WHAT THIS TASK INVOLVES: Scan the entries below and return each line that contains "their".

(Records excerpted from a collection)
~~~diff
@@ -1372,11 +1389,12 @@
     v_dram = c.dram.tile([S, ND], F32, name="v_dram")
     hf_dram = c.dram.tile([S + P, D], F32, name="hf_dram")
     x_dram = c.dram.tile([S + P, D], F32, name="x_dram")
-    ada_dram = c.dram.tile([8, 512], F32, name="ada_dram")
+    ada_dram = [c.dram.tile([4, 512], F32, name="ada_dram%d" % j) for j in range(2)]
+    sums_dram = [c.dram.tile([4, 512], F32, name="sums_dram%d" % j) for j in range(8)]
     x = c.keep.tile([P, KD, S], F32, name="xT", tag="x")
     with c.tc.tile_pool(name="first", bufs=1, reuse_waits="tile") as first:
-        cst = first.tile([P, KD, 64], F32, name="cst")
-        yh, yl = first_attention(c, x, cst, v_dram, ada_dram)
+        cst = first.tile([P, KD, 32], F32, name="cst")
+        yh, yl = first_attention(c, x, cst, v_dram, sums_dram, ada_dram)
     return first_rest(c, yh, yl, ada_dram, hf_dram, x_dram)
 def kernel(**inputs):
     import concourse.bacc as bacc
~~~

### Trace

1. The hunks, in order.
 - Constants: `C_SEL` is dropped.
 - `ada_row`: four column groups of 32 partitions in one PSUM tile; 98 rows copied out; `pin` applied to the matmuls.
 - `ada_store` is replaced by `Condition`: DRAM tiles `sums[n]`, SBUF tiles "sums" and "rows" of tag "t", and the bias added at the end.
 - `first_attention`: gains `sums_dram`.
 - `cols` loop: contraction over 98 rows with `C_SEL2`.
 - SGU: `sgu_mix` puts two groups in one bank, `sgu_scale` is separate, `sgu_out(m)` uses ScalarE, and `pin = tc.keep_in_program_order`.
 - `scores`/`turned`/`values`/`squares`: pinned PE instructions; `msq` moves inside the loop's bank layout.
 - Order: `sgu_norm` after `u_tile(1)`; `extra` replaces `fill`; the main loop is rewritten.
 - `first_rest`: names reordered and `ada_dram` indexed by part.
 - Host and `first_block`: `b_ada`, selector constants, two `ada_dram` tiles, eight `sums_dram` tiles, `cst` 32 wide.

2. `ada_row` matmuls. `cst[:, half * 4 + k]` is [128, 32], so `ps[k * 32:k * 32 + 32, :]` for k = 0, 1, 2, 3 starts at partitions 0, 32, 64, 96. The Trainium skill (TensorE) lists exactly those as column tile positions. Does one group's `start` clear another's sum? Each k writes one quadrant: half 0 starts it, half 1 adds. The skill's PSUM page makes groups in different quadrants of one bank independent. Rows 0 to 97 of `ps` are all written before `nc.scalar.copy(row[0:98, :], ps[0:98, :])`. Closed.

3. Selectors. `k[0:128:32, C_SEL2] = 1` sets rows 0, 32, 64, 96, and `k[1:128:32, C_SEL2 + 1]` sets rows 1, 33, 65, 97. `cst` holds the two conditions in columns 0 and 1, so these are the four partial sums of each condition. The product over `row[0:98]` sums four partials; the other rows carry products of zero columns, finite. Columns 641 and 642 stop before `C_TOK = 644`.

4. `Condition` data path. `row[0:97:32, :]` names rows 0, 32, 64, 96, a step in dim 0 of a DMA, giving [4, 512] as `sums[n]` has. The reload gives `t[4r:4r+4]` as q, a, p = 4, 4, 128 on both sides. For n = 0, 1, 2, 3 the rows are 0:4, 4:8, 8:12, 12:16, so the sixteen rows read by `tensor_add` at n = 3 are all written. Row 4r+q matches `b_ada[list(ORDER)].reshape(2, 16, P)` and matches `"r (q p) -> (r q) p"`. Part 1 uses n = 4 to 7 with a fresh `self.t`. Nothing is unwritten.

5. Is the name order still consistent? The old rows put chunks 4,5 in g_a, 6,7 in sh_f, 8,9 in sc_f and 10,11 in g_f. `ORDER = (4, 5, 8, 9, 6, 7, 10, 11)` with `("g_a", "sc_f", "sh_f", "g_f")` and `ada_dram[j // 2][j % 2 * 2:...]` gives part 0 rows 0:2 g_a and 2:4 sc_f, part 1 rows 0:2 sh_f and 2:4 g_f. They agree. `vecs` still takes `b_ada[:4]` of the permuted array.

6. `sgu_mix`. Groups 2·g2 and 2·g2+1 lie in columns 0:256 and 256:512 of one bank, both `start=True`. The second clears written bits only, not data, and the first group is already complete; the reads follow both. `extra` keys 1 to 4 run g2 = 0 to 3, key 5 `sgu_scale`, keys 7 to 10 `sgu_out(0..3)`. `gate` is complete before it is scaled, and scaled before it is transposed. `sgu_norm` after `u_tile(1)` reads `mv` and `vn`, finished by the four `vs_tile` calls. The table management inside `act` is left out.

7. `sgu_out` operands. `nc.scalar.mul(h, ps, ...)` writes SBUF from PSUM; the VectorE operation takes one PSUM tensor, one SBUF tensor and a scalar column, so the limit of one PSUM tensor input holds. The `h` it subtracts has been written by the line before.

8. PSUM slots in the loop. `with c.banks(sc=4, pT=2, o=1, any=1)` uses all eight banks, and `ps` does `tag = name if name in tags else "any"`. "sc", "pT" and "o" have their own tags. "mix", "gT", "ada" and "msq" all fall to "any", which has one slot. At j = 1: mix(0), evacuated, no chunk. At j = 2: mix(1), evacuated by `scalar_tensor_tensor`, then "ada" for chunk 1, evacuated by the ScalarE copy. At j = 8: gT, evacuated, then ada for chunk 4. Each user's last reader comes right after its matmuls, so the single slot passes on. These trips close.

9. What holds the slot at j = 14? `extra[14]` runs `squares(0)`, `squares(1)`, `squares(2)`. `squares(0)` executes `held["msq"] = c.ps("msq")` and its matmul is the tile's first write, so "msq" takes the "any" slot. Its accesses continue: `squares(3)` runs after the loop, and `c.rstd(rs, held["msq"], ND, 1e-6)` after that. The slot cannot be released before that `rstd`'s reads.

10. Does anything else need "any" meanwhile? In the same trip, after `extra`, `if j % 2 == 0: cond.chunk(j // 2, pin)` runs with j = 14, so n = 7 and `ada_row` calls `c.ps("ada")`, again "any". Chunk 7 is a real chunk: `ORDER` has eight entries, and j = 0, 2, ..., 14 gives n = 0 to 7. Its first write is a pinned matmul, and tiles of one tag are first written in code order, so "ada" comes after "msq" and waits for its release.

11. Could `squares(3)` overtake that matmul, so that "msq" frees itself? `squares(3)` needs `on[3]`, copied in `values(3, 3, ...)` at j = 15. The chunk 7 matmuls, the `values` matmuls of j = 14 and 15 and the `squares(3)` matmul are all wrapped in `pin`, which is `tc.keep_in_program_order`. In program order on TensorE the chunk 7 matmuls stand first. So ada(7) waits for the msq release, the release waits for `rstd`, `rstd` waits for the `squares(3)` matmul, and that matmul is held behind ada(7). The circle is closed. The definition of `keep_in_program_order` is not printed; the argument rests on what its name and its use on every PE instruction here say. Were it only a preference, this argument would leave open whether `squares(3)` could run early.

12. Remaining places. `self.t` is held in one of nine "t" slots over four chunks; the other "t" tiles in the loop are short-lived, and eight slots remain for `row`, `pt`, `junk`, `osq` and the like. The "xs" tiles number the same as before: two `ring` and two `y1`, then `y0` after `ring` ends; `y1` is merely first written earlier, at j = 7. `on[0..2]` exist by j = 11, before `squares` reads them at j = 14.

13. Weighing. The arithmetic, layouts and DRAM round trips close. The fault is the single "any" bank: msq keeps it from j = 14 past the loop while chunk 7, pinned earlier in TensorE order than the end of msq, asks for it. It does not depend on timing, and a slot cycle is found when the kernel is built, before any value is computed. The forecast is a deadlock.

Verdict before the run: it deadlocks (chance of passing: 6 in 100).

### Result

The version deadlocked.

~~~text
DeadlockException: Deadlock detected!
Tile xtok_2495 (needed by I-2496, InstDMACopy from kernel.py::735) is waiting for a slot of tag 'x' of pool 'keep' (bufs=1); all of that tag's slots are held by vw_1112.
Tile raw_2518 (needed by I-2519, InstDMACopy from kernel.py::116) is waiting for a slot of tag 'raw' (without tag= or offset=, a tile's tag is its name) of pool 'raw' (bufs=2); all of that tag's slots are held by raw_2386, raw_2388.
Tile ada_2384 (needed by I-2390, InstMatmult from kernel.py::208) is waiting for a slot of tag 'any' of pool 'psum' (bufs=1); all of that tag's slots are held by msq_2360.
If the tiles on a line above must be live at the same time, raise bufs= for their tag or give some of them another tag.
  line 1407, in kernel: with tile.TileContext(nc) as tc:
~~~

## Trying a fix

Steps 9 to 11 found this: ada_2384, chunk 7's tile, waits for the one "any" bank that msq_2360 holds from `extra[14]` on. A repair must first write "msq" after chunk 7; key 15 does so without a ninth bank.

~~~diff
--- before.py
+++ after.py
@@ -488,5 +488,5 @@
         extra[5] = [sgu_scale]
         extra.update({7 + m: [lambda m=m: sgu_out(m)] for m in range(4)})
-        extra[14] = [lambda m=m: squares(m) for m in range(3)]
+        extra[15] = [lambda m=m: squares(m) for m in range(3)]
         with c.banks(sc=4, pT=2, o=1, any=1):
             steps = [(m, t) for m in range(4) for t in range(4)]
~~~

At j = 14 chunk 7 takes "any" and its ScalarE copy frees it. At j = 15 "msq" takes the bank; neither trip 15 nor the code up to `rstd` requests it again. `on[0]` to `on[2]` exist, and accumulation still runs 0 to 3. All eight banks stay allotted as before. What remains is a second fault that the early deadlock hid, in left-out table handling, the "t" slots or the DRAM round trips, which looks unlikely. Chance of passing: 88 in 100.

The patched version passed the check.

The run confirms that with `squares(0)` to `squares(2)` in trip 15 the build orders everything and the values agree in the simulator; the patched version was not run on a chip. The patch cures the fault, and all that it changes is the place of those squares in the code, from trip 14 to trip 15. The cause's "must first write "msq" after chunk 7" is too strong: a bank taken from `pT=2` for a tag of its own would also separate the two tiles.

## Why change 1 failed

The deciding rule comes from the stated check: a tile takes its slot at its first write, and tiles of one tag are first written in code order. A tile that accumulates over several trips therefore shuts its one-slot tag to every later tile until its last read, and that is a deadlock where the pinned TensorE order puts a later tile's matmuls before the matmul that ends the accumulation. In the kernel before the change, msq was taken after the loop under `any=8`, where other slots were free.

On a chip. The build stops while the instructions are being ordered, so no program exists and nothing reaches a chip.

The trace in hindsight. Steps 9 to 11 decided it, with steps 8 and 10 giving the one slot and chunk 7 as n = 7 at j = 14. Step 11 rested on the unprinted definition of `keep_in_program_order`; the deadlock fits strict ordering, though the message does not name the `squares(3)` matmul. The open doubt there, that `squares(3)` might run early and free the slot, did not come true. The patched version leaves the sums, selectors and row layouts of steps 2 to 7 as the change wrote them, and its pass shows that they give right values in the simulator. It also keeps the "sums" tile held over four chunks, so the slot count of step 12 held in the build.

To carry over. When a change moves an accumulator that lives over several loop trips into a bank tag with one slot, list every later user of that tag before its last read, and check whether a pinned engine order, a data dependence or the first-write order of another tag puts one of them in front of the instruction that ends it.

RESPONSE FOR THIS EXERCISE:
8. PSUM slots in the loop. `with c.banks(sc=4, pT=2, o=1, any=1)` uses all eight banks, and `ps` does `tag = name if name in tags else "any"`. "sc", "pT" and "o" have their own tags. "mix", "gT", "ada" and "msq" all fall to "any", which has one slot. At j = 1: mix(0), evacuated, no chunk. At j = 2: mix(1), evacuated by `scalar_tensor_tensor`, then "ada" for chunk 1, evacuated by the ScalarE copy. At j = 8: gT, evacuated, then ada for chunk 4. Each user's last reader comes right after its matmuls, so the single slot passes on. These trips close.
If the tiles on a line above must be live at the same time, raise bufs= for their tag or give some of them another tag.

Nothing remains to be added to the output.